- Exercise: Search each line of the data for the word "dtype"; copy every line where it is found.

#### Provided entries ####

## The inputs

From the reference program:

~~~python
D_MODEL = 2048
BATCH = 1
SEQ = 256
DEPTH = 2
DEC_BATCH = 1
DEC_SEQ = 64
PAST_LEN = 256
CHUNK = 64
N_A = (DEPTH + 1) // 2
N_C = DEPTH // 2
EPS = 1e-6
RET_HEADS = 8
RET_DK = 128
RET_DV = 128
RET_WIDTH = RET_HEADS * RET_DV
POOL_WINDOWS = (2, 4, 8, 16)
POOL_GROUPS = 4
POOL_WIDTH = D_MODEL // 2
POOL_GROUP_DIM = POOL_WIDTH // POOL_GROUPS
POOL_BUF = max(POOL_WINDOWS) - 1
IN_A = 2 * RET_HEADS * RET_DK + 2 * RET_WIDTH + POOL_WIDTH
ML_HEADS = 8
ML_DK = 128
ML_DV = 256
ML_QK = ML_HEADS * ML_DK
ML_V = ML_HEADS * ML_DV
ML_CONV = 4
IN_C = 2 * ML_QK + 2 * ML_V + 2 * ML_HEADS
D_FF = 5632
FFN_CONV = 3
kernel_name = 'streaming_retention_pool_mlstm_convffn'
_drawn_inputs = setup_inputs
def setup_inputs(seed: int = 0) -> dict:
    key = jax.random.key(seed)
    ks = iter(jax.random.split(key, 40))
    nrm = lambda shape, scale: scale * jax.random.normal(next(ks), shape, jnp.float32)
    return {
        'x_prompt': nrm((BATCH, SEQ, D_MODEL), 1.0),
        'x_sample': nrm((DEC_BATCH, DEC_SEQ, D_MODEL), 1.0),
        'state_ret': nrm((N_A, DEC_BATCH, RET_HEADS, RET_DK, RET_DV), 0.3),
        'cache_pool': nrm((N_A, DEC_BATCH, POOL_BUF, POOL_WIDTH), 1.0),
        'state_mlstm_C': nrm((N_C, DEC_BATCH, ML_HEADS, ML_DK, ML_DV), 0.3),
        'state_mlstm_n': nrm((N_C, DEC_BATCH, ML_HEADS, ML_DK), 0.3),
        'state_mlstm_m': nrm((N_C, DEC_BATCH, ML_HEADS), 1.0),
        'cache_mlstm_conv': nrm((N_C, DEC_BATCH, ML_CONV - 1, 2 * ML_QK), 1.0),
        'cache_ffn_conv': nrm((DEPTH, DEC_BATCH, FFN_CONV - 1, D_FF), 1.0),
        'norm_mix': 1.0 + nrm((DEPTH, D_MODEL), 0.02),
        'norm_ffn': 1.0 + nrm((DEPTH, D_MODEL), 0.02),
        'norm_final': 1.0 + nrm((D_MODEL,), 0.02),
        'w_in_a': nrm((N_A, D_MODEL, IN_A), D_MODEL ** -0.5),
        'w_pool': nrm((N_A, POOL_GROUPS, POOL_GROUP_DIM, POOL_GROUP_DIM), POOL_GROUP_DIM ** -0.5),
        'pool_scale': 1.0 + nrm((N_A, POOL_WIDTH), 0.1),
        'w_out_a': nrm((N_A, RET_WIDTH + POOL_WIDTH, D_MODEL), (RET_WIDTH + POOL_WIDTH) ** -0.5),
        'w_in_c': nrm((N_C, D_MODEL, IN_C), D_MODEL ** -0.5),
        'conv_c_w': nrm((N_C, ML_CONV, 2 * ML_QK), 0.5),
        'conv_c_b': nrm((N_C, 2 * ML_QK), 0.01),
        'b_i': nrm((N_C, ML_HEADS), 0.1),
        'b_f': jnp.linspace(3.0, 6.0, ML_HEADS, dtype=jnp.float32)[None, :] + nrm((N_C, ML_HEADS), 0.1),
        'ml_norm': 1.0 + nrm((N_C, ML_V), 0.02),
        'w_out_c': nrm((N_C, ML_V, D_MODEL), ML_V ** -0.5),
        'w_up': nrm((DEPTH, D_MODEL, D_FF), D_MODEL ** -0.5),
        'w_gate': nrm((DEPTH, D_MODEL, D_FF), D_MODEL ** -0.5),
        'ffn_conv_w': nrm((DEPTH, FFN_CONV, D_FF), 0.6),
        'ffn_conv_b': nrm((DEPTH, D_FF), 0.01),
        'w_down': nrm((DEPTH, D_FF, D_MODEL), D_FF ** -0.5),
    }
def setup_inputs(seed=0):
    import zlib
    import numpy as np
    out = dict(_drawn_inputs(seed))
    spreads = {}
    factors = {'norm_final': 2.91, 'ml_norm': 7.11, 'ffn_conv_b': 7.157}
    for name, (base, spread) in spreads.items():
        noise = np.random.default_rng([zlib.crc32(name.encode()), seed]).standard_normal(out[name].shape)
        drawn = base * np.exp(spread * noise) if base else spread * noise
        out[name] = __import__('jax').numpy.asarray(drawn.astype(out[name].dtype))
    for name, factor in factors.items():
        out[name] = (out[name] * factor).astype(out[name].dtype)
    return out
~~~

####

- Result for this exercise:
        'b_f': jnp.linspace(3.0, 6.0, ML_HEADS, dtype=jnp.float32)[None, :] + nrm((N_C, ML_HEADS), 0.1),
        out[name] = __import__('jax').numpy.asarray(drawn.astype(out[name].dtype))
        out[name] = (out[name] * factor).astype(out[name].dtype)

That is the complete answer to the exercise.